Collection entries
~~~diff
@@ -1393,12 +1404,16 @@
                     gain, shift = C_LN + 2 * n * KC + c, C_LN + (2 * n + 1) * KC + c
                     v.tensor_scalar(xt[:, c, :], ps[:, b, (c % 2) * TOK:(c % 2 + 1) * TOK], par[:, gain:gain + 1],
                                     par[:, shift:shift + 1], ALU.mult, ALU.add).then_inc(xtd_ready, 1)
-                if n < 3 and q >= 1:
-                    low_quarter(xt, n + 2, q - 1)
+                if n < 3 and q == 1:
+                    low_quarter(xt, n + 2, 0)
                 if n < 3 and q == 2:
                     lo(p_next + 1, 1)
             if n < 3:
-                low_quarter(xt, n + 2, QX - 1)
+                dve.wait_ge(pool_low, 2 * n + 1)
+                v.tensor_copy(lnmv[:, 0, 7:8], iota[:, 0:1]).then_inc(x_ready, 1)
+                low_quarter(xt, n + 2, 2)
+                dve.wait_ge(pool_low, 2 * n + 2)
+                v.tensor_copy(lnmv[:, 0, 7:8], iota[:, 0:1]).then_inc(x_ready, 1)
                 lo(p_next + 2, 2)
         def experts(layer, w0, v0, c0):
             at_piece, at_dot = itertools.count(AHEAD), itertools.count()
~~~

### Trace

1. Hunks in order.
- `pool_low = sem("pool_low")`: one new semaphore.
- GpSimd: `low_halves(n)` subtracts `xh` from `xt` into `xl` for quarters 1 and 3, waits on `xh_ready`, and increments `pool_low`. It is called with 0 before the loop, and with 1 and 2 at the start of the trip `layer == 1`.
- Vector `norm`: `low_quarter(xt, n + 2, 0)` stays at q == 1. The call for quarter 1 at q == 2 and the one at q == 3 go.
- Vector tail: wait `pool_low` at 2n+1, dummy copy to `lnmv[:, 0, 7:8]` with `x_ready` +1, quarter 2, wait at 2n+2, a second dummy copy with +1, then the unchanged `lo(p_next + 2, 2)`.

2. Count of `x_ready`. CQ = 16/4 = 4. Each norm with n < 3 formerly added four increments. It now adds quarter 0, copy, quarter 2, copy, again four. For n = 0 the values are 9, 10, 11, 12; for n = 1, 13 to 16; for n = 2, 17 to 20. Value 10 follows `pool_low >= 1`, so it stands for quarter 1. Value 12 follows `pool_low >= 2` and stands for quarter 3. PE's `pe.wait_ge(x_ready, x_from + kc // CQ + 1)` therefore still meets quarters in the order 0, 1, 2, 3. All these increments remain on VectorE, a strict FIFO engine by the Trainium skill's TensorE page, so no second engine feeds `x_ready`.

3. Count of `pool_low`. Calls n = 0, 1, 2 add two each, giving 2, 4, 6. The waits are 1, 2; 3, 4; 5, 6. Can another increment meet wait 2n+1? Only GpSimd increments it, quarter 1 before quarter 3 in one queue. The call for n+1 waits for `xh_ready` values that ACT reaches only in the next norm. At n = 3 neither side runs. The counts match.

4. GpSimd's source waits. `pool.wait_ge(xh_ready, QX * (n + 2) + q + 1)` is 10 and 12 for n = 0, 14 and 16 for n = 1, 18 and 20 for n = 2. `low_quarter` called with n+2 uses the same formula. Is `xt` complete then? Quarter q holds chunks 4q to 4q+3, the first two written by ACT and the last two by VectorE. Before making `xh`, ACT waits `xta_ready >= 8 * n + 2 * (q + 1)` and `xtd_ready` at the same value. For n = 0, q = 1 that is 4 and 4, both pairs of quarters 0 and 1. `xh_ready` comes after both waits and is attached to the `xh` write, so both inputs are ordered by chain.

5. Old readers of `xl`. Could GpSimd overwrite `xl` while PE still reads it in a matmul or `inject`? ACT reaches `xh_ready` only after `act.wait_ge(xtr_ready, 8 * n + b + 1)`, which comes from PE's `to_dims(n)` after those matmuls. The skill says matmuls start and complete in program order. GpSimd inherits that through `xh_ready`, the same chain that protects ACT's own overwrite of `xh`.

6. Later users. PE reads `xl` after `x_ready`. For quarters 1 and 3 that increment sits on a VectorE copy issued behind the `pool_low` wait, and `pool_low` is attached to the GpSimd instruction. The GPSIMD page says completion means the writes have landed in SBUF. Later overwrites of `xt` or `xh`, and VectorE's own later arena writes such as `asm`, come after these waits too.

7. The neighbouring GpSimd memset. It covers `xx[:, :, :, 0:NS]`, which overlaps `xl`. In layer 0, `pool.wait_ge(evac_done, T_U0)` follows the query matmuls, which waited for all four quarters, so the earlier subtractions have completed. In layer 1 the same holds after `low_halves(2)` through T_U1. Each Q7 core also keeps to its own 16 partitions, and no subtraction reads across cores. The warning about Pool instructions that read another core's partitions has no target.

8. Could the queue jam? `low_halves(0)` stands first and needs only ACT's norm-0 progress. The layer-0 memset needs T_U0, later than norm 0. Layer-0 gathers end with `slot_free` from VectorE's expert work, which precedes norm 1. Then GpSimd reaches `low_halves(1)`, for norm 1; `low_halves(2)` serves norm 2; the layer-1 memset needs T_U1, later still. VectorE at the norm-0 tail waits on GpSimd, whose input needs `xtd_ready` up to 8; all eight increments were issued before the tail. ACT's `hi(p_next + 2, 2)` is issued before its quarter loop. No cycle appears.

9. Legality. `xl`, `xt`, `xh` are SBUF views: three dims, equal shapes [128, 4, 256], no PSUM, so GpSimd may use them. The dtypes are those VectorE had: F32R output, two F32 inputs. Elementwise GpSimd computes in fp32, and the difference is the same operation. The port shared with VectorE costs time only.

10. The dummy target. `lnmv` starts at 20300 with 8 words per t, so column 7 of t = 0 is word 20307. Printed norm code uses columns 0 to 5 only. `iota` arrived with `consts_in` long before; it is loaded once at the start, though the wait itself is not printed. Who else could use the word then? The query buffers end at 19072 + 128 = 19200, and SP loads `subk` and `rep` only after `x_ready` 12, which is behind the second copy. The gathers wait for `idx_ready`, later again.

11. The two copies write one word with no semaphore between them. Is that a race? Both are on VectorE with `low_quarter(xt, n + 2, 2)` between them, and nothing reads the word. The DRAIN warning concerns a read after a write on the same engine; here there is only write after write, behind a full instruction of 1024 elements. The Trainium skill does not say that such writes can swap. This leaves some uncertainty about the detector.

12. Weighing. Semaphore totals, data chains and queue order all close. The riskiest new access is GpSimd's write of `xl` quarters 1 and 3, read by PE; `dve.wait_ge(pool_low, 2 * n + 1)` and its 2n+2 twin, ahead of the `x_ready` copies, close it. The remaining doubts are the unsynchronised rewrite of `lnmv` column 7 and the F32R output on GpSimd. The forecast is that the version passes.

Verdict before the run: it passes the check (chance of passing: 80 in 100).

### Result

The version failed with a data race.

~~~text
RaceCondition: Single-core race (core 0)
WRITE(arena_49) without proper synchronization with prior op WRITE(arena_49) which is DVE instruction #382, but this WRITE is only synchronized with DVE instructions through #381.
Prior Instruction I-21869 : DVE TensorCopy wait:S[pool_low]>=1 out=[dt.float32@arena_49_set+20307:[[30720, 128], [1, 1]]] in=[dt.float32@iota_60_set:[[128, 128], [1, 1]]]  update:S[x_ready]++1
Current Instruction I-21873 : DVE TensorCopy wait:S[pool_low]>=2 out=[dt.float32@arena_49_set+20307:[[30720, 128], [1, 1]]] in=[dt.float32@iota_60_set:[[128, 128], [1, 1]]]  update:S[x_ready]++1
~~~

→ The task
Taking the records above, retype every line from the one with "and 3, waits" down to the one with "at q == 3 go.", exactly and with nothing else.

→ Answer box
- GpSimd: `low_halves(n)` subtracts `xh` from `xt` into `xl` for quarters 1 and 3, waits on `xh_ready`, and increments `pool_low`. It is called with 0 before the loop, and with 1 and 2 at the start of the trip `layer == 1`.
- Vector `norm`: `low_quarter(xt, n + 2, 0)` stays at q == 1. The call for quarter 1 at q == 2 and the one at q == 3 go.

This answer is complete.